# Data in this exercise
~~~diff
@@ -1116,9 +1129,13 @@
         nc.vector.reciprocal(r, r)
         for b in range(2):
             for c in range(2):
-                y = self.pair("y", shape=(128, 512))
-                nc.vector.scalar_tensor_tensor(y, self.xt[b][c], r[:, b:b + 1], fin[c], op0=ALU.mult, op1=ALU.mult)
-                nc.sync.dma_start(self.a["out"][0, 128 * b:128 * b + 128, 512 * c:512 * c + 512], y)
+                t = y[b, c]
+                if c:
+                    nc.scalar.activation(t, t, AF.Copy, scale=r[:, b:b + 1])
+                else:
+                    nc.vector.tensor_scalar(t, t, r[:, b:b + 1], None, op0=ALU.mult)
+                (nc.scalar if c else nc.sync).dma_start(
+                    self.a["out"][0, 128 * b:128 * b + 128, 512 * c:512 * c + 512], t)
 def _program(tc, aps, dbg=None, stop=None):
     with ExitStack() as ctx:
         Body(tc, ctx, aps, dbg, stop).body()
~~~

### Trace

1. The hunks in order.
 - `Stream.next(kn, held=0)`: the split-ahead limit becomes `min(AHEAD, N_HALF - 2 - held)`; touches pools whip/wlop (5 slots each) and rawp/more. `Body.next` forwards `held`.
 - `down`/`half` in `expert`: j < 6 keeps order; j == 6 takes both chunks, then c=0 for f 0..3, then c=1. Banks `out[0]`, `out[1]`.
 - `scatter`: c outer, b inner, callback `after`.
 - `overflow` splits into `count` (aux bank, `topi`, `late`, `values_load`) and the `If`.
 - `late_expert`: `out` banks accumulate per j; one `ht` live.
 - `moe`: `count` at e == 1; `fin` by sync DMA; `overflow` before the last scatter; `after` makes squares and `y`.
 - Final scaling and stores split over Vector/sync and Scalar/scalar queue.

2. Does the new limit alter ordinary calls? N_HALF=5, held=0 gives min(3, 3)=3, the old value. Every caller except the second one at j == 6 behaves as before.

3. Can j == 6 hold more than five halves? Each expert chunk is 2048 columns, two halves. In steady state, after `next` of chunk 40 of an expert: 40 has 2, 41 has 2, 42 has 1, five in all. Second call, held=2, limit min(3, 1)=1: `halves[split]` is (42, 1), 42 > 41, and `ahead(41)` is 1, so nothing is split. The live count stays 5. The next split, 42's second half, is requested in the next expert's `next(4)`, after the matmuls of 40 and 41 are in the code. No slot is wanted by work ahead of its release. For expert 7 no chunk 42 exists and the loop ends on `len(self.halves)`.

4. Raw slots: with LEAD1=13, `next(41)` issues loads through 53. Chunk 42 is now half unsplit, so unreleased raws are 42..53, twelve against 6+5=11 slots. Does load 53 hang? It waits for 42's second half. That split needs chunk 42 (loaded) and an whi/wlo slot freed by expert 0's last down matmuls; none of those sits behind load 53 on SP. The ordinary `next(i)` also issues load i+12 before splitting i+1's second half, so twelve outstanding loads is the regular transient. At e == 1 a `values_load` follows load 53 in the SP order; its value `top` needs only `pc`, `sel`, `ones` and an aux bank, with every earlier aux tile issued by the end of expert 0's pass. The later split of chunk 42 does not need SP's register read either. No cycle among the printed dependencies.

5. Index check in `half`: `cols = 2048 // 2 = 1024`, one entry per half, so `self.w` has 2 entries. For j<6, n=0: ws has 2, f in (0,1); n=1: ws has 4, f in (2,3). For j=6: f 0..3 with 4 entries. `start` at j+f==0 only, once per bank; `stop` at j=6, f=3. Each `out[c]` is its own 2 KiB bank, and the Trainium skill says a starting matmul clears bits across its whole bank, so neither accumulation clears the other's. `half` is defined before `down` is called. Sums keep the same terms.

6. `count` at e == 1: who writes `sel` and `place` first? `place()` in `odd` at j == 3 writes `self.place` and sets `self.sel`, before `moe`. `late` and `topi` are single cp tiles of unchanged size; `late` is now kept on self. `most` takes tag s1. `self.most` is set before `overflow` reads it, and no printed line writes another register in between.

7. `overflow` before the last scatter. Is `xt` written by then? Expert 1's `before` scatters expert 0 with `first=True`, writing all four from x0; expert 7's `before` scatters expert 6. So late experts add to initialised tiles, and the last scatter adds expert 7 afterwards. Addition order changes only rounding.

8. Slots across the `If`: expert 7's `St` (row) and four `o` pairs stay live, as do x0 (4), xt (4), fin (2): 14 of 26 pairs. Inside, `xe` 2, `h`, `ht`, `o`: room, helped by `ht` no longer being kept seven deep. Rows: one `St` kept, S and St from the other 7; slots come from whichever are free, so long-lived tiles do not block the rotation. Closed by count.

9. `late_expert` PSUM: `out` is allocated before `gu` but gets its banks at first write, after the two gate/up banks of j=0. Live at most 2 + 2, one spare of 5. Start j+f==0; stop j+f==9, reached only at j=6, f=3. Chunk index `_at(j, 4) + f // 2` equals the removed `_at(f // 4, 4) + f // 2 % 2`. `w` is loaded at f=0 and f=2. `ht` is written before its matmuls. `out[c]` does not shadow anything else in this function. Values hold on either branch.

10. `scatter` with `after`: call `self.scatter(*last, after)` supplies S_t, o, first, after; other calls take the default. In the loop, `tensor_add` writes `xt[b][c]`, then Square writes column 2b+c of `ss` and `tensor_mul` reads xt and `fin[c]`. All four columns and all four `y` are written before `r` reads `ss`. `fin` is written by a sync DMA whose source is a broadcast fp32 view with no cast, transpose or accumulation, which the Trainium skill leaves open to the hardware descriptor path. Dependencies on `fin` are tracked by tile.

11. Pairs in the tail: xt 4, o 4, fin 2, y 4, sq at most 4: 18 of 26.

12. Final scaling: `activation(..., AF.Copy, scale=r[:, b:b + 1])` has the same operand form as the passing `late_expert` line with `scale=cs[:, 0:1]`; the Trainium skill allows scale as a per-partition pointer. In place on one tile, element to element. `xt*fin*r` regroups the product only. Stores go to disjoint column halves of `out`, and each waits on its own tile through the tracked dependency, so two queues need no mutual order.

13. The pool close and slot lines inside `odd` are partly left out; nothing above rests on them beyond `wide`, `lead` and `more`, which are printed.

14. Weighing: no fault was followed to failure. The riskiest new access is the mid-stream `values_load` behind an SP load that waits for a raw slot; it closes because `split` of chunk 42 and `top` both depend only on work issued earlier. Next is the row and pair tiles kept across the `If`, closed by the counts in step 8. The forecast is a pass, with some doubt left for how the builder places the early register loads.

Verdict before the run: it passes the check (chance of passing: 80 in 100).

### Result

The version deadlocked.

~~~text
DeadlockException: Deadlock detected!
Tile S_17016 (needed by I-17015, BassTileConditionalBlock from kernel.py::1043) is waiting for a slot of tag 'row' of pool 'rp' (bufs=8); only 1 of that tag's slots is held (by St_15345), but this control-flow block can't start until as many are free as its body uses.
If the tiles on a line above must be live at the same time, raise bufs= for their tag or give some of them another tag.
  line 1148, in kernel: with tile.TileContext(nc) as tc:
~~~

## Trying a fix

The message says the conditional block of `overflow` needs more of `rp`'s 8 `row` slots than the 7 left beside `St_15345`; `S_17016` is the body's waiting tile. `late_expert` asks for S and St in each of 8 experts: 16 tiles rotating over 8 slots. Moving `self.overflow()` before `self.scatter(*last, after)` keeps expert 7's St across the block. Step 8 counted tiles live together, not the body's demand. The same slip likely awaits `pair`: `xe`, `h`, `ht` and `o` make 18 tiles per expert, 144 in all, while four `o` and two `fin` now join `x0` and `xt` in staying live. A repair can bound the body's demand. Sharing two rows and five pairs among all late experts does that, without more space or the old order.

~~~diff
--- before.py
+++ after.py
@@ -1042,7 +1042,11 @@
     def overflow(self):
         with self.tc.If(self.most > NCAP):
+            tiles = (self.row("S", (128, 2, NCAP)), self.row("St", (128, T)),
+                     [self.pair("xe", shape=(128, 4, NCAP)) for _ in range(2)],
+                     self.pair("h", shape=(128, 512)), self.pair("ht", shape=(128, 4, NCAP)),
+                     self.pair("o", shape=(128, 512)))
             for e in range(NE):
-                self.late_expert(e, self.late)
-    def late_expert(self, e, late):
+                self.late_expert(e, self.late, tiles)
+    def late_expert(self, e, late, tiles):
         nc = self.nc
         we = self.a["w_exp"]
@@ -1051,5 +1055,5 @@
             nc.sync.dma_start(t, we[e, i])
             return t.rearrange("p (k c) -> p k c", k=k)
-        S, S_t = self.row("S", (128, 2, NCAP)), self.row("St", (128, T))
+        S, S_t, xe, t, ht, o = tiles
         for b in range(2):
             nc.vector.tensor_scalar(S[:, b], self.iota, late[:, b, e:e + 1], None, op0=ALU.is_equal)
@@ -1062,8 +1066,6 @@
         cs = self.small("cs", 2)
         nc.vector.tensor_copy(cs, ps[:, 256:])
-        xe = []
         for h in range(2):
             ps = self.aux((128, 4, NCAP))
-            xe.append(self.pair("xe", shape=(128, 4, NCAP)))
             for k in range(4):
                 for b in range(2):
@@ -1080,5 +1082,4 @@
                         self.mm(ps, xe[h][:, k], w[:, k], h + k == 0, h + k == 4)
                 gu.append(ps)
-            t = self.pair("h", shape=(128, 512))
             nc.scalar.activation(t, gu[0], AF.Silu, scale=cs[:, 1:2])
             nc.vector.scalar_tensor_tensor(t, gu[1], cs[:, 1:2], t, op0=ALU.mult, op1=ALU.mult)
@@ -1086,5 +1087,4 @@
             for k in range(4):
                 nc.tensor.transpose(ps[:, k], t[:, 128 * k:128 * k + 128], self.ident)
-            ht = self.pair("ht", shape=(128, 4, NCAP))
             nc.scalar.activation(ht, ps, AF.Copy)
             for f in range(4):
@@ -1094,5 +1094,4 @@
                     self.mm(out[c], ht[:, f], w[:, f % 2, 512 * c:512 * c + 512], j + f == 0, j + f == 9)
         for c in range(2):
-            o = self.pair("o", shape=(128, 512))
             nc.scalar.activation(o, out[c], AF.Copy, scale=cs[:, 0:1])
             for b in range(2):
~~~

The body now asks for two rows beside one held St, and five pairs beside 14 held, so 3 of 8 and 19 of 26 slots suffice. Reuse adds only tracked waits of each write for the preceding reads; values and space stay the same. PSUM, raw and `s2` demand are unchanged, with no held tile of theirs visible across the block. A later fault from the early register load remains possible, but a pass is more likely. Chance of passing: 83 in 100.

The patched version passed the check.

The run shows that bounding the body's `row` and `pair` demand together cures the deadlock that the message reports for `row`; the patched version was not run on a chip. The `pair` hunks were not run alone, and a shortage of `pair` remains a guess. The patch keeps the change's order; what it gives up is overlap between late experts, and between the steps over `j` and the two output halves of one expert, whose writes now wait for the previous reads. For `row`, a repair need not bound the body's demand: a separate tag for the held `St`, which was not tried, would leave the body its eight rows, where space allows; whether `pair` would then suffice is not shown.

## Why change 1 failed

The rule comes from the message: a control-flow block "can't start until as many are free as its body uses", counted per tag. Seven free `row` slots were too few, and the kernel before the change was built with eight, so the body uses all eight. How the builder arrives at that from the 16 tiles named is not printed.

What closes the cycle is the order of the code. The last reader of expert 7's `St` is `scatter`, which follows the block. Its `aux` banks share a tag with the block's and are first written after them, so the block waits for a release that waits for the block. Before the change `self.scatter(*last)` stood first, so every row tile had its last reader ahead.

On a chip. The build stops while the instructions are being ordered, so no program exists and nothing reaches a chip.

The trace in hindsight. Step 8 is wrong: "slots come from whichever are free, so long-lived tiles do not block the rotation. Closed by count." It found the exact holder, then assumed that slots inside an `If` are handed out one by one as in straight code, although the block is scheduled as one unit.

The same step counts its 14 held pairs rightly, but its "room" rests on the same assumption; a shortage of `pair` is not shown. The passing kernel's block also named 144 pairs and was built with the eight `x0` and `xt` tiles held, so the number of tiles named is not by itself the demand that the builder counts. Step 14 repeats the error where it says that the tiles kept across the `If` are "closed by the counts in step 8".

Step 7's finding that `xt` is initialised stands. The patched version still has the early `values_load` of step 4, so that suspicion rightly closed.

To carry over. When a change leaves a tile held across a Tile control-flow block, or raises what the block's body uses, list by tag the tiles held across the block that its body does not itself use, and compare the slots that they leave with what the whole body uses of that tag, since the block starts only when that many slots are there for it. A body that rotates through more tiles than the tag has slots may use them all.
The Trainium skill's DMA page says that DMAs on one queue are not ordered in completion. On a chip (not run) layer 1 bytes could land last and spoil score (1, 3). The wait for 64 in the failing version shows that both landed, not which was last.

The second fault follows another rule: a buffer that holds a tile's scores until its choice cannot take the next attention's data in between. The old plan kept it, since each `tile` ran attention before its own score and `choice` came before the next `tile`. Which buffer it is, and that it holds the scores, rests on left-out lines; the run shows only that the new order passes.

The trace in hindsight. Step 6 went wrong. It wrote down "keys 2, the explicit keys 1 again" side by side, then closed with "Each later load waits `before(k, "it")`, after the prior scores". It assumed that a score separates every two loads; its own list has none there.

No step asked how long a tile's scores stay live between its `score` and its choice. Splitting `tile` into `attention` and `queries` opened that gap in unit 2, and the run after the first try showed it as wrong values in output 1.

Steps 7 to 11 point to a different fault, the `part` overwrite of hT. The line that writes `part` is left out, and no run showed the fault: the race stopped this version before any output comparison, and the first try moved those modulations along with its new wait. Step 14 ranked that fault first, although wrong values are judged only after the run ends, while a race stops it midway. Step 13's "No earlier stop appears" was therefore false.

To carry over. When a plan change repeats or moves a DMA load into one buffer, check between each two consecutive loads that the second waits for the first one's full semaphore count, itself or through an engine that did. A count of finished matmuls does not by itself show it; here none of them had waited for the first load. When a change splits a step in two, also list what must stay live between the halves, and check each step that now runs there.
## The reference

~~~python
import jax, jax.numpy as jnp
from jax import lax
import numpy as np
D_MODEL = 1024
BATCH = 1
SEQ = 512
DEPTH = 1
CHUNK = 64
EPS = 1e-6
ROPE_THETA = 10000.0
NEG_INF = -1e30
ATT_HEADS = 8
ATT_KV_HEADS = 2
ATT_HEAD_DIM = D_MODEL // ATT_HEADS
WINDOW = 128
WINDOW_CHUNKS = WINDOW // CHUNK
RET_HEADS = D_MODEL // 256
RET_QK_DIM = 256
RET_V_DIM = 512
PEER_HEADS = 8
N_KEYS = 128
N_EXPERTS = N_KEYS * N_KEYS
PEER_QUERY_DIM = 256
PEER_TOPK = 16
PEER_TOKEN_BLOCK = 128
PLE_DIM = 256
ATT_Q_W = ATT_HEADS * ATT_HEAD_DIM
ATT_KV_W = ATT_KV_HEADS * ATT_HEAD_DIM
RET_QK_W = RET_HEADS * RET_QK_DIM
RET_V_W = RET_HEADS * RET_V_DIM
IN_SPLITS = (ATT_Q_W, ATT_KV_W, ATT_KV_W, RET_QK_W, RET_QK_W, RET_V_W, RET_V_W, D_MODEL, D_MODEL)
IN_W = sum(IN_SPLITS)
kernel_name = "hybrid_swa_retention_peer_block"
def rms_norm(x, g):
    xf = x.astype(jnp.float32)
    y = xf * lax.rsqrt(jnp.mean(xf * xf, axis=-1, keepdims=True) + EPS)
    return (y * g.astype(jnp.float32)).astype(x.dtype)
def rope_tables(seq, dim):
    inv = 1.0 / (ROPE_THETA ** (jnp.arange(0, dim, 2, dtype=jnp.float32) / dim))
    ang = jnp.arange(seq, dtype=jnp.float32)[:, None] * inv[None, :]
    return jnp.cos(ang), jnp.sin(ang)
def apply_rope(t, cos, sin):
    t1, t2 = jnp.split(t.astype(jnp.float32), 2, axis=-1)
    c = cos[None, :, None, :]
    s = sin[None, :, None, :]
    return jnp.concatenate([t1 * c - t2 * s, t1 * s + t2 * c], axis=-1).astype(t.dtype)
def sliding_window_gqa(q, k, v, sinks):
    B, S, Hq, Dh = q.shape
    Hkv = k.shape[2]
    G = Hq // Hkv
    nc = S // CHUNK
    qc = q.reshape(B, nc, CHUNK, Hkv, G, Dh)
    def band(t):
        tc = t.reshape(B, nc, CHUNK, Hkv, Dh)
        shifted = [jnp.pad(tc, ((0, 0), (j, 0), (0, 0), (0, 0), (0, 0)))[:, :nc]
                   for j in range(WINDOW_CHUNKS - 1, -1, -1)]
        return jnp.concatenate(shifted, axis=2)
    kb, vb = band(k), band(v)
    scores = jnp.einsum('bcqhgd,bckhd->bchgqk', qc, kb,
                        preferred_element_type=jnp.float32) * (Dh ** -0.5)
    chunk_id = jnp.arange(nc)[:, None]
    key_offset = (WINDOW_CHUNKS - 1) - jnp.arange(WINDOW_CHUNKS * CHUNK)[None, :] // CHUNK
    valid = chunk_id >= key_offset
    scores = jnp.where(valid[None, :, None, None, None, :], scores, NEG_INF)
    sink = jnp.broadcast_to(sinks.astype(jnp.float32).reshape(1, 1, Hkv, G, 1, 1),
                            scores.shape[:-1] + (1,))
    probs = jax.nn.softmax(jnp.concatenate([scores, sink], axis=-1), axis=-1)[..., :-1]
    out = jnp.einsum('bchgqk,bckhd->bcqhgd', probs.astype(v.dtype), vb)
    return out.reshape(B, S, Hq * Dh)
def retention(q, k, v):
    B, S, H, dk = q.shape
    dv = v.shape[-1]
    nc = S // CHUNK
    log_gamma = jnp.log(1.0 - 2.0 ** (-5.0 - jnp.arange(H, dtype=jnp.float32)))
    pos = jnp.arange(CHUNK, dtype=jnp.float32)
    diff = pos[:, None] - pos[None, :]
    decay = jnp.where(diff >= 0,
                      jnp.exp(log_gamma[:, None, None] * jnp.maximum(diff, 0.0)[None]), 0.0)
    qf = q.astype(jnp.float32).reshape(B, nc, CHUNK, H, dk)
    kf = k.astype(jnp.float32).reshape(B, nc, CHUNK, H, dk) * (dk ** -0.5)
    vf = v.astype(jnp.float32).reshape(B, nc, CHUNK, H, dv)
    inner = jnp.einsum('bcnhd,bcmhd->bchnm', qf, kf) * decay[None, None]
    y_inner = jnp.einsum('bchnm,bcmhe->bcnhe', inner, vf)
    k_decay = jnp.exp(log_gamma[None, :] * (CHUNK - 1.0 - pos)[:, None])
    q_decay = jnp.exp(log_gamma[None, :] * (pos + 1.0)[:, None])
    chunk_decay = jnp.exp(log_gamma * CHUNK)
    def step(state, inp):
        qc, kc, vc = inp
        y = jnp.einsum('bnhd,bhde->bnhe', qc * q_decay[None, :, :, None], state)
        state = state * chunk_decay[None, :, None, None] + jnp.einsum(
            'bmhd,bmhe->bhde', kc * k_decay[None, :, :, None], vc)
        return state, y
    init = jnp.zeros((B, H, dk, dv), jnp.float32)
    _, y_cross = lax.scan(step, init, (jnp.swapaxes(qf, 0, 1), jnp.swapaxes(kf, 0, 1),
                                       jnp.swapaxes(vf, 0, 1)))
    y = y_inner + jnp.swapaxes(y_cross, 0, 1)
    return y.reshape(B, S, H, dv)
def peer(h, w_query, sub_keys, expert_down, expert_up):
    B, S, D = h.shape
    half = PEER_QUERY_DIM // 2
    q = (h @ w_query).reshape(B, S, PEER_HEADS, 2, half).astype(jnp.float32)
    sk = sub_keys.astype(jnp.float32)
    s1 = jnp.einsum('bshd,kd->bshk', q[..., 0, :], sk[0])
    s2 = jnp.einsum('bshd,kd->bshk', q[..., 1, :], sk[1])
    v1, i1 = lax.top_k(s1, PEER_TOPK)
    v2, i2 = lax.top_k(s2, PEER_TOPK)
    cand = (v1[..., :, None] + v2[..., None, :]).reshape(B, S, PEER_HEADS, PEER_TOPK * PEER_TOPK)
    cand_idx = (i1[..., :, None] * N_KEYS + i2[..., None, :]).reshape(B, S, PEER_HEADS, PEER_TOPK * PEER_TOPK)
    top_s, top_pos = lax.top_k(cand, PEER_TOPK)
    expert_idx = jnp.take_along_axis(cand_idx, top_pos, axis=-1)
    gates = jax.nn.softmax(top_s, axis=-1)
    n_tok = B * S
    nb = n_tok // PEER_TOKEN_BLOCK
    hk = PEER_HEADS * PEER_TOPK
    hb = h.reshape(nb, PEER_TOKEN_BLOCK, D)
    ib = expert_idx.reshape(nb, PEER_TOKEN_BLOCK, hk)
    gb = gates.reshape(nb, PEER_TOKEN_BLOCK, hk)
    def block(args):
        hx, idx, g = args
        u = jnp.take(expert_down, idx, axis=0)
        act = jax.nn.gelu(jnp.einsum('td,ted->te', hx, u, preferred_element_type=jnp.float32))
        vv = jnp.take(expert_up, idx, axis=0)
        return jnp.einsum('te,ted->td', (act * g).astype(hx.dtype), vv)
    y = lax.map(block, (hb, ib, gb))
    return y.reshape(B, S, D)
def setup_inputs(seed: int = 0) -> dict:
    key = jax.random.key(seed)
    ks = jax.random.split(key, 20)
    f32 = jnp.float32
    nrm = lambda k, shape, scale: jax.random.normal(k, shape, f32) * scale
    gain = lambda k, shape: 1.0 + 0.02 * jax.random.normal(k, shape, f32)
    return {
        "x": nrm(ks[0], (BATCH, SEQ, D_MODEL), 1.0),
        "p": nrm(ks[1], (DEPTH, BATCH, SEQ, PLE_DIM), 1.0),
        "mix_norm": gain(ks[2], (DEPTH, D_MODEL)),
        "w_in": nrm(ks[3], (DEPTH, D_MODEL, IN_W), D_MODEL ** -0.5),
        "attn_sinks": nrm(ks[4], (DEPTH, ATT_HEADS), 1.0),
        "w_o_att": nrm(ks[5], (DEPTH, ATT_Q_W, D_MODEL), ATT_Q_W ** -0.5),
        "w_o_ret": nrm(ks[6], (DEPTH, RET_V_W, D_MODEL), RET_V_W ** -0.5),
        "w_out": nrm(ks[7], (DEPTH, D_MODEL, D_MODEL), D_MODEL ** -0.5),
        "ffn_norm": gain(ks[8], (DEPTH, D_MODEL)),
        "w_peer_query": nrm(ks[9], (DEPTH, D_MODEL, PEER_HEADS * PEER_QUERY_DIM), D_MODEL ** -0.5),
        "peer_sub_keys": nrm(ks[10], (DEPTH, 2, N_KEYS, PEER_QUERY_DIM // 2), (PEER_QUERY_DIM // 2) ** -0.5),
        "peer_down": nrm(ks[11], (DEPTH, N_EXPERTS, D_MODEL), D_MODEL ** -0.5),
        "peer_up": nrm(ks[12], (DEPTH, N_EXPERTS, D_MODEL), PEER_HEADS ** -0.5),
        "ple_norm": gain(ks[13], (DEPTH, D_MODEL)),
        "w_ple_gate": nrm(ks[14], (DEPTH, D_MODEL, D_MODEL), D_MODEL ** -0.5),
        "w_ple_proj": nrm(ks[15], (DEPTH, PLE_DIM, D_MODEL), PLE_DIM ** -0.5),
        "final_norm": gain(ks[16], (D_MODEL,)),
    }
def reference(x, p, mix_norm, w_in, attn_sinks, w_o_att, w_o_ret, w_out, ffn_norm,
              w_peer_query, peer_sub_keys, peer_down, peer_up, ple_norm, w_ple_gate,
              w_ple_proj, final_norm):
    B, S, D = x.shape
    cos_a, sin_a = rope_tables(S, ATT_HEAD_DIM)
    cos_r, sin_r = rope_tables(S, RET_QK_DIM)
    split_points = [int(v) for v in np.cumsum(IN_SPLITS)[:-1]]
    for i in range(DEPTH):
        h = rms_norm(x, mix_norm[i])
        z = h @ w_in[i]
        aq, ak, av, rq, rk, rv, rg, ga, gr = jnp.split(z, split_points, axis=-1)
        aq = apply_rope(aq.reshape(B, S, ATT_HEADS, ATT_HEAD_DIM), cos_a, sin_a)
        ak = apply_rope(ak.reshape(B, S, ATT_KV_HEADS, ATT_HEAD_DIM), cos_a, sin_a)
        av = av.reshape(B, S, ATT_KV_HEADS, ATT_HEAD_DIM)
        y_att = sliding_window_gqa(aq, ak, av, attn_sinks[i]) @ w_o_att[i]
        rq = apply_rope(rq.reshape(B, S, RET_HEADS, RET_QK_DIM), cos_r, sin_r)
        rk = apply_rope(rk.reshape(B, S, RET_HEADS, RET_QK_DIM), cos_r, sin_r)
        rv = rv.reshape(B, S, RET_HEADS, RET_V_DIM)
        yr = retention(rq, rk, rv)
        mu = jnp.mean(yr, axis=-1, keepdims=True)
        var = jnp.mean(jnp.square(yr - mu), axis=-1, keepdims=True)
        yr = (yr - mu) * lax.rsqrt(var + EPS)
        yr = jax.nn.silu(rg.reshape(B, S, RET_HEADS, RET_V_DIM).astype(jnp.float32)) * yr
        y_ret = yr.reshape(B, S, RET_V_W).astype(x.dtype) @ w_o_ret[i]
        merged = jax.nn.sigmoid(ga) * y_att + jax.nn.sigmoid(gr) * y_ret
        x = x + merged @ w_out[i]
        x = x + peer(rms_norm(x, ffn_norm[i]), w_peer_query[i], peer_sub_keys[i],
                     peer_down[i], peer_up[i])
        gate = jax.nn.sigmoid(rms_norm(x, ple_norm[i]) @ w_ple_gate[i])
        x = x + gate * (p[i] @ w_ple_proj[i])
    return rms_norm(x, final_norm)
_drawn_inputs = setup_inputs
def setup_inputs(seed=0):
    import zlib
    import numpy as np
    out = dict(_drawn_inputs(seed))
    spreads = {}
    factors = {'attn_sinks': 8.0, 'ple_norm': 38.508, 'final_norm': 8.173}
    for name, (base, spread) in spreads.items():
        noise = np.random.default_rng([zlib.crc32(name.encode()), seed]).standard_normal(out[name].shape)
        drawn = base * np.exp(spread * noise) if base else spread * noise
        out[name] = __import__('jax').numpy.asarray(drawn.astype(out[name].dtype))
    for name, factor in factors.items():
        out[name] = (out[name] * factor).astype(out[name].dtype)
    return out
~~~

# Aim of the task
Exactly the lines from the start of the entries through the one bearing "banks accumulate per" are to be output, with both ends included.

# Answer space
~~~diff
@@ -1116,9 +1129,13 @@
         nc.vector.reciprocal(r, r)
         for b in range(2):
             for c in range(2):
-                y = self.pair("y", shape=(128, 512))
-                nc.vector.scalar_tensor_tensor(y, self.xt[b][c], r[:, b:b + 1], fin[c], op0=ALU.mult, op1=ALU.mult)
-                nc.sync.dma_start(self.a["out"][0, 128 * b:128 * b + 128, 512 * c:512 * c + 512], y)
+                t = y[b, c]
+                if c:
+                    nc.scalar.activation(t, t, AF.Copy, scale=r[:, b:b + 1])
+                else:
+                    nc.vector.tensor_scalar(t, t, r[:, b:b + 1], None, op0=ALU.mult)
+                (nc.scalar if c else nc.sync).dma_start(
+                    self.a["out"][0, 128 * b:128 * b + 128, 512 * c:512 * c + 512], t)
 def _program(tc, aps, dbg=None, stop=None):
     with ExitStack() as ctx:
         Body(tc, ctx, aps, dbg, stop).body()
~~~

### Trace

1. The hunks in order.
 - `Stream.next(kn, held=0)`: the split-ahead limit becomes `min(AHEAD, N_HALF - 2 - held)`; touches pools whip/wlop (5 slots each) and rawp/more. `Body.next` forwards `held`.
 - `down`/`half` in `expert`: j < 6 keeps order; j == 6 takes both chunks, then c=0 for f 0..3, then c=1. Banks `out[0]`, `out[1]`.
 - `scatter`: c outer, b inner, callback `after`.
 - `overflow` splits into `count` (aux bank, `topi`, `late`, `values_load`) and the `If`.
 - `late_expert`: `out` banks accumulate per j; one `ht` live.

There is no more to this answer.